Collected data
· · · · · · ·

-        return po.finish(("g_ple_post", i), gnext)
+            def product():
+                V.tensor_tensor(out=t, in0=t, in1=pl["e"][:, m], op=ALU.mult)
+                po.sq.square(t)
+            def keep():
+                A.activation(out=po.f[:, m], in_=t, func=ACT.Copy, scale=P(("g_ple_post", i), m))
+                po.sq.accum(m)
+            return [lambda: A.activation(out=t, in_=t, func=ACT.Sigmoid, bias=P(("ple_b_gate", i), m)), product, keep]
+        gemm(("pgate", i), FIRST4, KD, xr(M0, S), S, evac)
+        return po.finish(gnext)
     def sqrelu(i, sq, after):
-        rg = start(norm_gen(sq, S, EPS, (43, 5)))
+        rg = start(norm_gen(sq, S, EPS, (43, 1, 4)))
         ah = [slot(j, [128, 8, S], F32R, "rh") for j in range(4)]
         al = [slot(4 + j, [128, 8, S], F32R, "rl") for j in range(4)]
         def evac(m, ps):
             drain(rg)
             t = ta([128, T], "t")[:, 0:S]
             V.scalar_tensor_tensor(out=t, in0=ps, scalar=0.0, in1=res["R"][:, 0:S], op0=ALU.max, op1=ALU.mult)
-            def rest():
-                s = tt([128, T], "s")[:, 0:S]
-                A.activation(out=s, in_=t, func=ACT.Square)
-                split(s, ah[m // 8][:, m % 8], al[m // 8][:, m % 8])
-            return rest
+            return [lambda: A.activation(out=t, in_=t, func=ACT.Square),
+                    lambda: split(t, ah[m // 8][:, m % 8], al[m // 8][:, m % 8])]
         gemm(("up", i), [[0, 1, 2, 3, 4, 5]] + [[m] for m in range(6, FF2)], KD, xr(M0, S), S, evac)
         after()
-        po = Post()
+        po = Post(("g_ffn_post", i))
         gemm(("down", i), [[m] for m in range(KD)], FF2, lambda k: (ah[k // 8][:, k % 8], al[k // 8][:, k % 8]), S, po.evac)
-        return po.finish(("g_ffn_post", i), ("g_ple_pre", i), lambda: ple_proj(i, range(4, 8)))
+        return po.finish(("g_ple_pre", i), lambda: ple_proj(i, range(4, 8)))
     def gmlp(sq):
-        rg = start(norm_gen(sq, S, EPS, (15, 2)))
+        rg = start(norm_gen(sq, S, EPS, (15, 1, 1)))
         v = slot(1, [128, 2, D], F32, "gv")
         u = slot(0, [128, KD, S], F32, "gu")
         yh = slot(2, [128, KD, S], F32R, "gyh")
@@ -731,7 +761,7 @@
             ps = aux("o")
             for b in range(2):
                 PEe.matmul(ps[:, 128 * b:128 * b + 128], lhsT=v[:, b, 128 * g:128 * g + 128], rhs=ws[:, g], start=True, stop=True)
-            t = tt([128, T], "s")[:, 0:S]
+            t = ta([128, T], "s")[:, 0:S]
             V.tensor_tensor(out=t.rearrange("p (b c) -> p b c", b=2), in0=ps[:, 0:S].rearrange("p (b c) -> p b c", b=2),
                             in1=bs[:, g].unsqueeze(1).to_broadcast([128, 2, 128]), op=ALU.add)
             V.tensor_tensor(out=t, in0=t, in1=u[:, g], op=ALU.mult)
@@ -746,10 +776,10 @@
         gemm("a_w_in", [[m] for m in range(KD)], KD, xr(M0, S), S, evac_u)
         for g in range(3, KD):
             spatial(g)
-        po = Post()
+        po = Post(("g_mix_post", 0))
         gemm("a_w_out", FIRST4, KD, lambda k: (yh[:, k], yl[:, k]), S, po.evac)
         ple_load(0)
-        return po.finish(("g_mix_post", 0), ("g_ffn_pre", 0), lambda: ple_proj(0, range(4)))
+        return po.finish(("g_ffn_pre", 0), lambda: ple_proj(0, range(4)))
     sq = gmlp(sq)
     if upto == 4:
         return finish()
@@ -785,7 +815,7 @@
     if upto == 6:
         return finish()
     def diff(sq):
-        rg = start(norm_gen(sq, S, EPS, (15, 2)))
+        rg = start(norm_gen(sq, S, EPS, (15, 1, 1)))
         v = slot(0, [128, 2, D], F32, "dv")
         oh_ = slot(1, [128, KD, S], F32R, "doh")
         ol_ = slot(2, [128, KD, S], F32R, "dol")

· · · · · · ·

▸ Requirement
Word for word, transcribe the data shown above.

▸ Solved problem
-        return po.finish(("g_ple_post", i), gnext)
+            def product():
+                V.tensor_tensor(out=t, in0=t, in1=pl["e"][:, m], op=ALU.mult)
+                po.sq.square(t)
+            def keep():
+                A.activation(out=po.f[:, m], in_=t, func=ACT.Copy, scale=P(("g_ple_post", i), m))
+                po.sq.accum(m)
+            return [lambda: A.activation(out=t, in_=t, func=ACT.Sigmoid, bias=P(("ple_b_gate", i), m)), product, keep]
+        gemm(("pgate", i), FIRST4, KD, xr(M0, S), S, evac)
+        return po.finish(gnext)
     def sqrelu(i, sq, after):
-        rg = start(norm_gen(sq, S, EPS, (43, 5)))
+        rg = start(norm_gen(sq, S, EPS, (43, 1, 4)))
         ah = [slot(j, [128, 8, S], F32R, "rh") for j in range(4)]
         al = [slot(4 + j, [128, 8, S], F32R, "rl") for j in range(4)]
         def evac(m, ps):
             drain(rg)
             t = ta([128, T], "t")[:, 0:S]
             V.scalar_tensor_tensor(out=t, in0=ps, scalar=0.0, in1=res["R"][:, 0:S], op0=ALU.max, op1=ALU.mult)
-            def rest():
-                s = tt([128, T], "s")[:, 0:S]
-                A.activation(out=s, in_=t, func=ACT.Square)
-                split(s, ah[m // 8][:, m % 8], al[m // 8][:, m % 8])
-            return rest
+            return [lambda: A.activation(out=t, in_=t, func=ACT.Square),
+                    lambda: split(t, ah[m // 8][:, m % 8], al[m // 8][:, m % 8])]
         gemm(("up", i), [[0, 1, 2, 3, 4, 5]] + [[m] for m in range(6, FF2)], KD, xr(M0, S), S, evac)
         after()
-        po = Post()
+        po = Post(("g_ffn_post", i))
         gemm(("down", i), [[m] for m in range(KD)], FF2, lambda k: (ah[k // 8][:, k % 8], al[k // 8][:, k % 8]), S, po.evac)
-        return po.finish(("g_ffn_post", i), ("g_ple_pre", i), lambda: ple_proj(i, range(4, 8)))
+        return po.finish(("g_ple_pre", i), lambda: ple_proj(i, range(4, 8)))
     def gmlp(sq):
-        rg = start(norm_gen(sq, S, EPS, (15, 2)))
+        rg = start(norm_gen(sq, S, EPS, (15, 1, 1)))
         v = slot(1, [128, 2, D], F32, "gv")
         u = slot(0, [128, KD, S], F32, "gu")
         yh = slot(2, [128, KD, S], F32R, "gyh")
@@ -731,7 +761,7 @@
             ps = aux("o")
             for b in range(2):
                 PEe.matmul(ps[:, 128 * b:128 * b + 128], lhsT=v[:, b, 128 * g:128 * g + 128], rhs=ws[:, g], start=True, stop=True)
-            t = tt([128, T], "s")[:, 0:S]
+            t = ta([128, T], "s")[:, 0:S]
             V.tensor_tensor(out=t.rearrange("p (b c) -> p b c", b=2), in0=ps[:, 0:S].rearrange("p (b c) -> p b c", b=2),
                             in1=bs[:, g].unsqueeze(1).to_broadcast([128, 2, 128]), op=ALU.add)
             V.tensor_tensor(out=t, in0=t, in1=u[:, g], op=ALU.mult)
@@ -746,10 +776,10 @@
         gemm("a_w_in", [[m] for m in range(KD)], KD, xr(M0, S), S, evac_u)
         for g in range(3, KD):
             spatial(g)
-        po = Post()
+        po = Post(("g_mix_post", 0))
         gemm("a_w_out", FIRST4, KD, lambda k: (yh[:, k], yl[:, k]), S, po.evac)
         ple_load(0)
-        return po.finish(("g_mix_post", 0), ("g_ffn_pre", 0), lambda: ple_proj(0, range(4)))
+        return po.finish(("g_ffn_pre", 0), lambda: ple_proj(0, range(4)))
     sq = gmlp(sq)
     if upto == 4:
         return finish()
@@ -785,7 +815,7 @@
     if upto == 6:
         return finish()
     def diff(sq):
-        rg = start(norm_gen(sq, S, EPS, (15, 2)))
+        rg = start(norm_gen(sq, S, EPS, (15, 1, 1)))
         v = slot(0, [128, 2, D], F32, "dv")
         oh_ = slot(1, [128, KD, S], F32R, "doh")
         ol_ = slot(2, [128, KD, S], F32R, "dol")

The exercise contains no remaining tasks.